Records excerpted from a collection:
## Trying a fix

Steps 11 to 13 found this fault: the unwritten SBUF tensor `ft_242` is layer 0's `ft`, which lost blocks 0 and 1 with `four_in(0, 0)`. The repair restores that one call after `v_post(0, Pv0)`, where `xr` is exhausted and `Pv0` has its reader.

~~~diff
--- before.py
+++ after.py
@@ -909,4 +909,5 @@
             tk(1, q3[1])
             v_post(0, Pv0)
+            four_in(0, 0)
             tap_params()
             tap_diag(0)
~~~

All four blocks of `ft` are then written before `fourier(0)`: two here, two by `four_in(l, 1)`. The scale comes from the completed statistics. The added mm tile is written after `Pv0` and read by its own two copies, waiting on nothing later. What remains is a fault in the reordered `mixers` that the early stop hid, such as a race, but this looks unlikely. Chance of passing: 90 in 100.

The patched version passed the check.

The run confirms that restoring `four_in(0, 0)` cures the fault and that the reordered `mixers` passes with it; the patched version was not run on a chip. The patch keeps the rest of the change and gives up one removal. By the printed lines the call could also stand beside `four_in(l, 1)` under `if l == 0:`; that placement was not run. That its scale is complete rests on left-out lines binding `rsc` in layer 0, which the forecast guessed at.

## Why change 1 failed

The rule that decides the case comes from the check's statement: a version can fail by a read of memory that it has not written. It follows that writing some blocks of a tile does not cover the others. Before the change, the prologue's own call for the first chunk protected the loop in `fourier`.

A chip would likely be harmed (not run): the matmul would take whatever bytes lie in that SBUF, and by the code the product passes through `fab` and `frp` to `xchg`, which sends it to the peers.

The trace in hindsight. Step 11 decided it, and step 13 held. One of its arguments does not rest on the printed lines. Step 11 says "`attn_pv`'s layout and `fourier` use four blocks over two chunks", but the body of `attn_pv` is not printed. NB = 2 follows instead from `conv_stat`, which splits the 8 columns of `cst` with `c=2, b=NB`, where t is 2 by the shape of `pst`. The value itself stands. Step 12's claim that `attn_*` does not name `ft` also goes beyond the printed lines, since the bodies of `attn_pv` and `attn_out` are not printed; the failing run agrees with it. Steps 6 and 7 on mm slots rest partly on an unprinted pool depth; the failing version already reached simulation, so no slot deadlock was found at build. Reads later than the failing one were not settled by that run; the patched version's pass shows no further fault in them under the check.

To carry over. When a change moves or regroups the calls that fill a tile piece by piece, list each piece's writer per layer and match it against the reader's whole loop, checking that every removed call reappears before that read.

==

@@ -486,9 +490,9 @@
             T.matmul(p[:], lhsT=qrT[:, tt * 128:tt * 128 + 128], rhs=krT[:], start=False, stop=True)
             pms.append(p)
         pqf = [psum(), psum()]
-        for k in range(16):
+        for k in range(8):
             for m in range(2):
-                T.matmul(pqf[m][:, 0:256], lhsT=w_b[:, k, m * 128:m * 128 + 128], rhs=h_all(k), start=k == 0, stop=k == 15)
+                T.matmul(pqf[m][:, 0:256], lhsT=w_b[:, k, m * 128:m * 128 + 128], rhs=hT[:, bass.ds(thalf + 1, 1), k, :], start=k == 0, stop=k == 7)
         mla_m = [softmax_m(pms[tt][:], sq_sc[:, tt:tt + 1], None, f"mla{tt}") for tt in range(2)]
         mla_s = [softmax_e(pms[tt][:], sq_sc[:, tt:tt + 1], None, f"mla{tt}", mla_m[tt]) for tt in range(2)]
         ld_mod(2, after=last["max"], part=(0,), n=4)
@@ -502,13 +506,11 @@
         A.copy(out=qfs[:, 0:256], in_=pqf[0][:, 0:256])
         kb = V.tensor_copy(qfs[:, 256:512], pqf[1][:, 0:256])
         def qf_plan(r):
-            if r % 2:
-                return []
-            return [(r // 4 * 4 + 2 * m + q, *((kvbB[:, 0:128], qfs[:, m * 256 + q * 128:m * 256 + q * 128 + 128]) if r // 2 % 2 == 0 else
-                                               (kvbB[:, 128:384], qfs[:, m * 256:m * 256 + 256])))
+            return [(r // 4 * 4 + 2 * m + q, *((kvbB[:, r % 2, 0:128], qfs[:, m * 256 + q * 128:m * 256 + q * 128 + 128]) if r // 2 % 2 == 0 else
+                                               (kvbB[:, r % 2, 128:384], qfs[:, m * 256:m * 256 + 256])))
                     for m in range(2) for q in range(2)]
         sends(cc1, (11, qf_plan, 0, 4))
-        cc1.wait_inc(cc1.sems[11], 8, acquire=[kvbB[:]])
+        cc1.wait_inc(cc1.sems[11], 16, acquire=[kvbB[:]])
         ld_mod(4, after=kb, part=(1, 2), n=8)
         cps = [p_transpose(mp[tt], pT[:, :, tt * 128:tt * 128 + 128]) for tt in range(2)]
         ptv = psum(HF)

--

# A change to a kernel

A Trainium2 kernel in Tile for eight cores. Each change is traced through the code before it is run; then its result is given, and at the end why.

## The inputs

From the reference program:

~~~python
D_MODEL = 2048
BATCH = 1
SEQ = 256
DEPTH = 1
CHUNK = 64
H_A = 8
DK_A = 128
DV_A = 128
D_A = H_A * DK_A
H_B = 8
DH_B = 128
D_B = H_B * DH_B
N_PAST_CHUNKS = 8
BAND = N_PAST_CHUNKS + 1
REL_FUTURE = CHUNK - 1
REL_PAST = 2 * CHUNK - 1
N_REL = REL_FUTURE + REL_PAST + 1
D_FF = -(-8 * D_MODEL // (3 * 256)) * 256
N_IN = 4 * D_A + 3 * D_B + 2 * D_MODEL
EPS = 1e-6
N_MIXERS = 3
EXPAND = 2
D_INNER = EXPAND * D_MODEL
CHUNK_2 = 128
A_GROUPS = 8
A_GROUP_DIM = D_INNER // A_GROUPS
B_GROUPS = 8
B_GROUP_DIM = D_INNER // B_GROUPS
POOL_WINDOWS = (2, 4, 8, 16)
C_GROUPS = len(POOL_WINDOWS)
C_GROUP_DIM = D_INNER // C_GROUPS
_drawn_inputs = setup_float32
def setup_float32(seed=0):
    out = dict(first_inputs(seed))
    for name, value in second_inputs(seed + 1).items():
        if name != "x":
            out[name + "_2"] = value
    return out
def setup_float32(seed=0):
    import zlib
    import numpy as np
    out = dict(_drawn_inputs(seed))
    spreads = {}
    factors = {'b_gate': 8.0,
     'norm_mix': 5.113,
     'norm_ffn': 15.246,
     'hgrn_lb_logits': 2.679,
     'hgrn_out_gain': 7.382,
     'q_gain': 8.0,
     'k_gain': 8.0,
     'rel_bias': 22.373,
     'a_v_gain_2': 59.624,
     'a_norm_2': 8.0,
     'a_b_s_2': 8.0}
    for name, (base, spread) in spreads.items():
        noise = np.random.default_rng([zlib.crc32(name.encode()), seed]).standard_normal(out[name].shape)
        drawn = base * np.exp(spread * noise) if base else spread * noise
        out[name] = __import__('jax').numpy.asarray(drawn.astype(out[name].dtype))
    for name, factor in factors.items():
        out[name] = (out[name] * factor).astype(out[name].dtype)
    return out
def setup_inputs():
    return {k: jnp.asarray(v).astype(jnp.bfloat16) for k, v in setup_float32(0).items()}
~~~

◆ Goal of the exercise ◆
Look through the entries for lines containing the word "dtype" and return each one.

◆ Output ◆
        out[name] = __import__('jax').numpy.asarray(drawn.astype(out[name].dtype))
        out[name] = (out[name] * factor).astype(out[name].dtype)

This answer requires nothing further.